■ **DATASET EXCERPTS**:
'''

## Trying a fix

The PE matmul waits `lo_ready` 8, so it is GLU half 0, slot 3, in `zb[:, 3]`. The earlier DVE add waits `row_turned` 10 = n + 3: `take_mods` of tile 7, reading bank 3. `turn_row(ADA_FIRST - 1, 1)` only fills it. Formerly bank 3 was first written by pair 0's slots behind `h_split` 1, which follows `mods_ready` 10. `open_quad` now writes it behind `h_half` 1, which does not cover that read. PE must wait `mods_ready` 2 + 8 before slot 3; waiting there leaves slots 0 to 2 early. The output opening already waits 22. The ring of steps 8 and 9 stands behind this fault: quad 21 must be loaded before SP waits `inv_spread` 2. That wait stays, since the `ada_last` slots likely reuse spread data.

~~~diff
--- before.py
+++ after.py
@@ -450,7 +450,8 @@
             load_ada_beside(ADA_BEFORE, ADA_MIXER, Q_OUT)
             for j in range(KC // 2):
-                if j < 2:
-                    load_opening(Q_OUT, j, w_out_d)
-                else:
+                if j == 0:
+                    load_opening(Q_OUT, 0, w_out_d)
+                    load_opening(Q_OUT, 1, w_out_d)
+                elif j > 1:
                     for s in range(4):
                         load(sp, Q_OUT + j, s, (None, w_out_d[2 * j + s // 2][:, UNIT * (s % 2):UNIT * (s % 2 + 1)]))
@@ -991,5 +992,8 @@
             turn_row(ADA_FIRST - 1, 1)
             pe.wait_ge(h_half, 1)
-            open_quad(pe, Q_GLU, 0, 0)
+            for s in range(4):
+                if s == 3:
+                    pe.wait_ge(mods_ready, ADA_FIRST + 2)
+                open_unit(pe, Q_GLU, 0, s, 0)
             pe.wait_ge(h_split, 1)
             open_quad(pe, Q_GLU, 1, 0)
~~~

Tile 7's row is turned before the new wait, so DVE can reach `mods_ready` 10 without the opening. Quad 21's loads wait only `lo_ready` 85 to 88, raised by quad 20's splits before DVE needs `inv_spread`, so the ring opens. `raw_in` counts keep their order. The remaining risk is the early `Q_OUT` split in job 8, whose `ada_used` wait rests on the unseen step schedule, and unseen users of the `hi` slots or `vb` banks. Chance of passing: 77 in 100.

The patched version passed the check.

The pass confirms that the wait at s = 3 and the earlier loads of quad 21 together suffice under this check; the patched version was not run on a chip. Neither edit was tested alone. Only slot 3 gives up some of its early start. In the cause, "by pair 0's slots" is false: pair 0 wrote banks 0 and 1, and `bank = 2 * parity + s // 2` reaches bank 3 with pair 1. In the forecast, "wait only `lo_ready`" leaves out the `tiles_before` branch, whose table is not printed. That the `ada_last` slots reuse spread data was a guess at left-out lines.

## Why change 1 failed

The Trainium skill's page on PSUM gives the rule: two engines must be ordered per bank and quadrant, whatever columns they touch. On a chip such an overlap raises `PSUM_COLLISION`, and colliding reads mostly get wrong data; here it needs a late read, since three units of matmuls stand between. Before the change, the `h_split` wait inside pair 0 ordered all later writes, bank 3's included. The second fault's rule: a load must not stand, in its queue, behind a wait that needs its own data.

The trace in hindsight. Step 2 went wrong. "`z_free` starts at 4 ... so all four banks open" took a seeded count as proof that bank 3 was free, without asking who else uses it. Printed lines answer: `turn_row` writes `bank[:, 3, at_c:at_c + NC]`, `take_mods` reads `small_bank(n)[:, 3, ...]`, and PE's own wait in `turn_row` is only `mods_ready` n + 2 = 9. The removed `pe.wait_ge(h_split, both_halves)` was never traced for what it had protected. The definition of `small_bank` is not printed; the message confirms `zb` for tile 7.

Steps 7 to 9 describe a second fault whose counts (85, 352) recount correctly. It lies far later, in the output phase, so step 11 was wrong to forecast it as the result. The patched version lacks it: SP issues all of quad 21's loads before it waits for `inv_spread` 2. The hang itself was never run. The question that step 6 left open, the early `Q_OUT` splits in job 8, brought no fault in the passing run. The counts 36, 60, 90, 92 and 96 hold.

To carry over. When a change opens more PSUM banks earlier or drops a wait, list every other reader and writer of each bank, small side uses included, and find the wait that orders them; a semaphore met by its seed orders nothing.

'''

■ **WORK TO BE COMPLETED**:
Among the entries above, identify all lines with "range" and copy them.

■ **SOLUTION FOR THIS EXERCISE**:
             for j in range(KC // 2):
                     for s in range(4):
+            for s in range(4):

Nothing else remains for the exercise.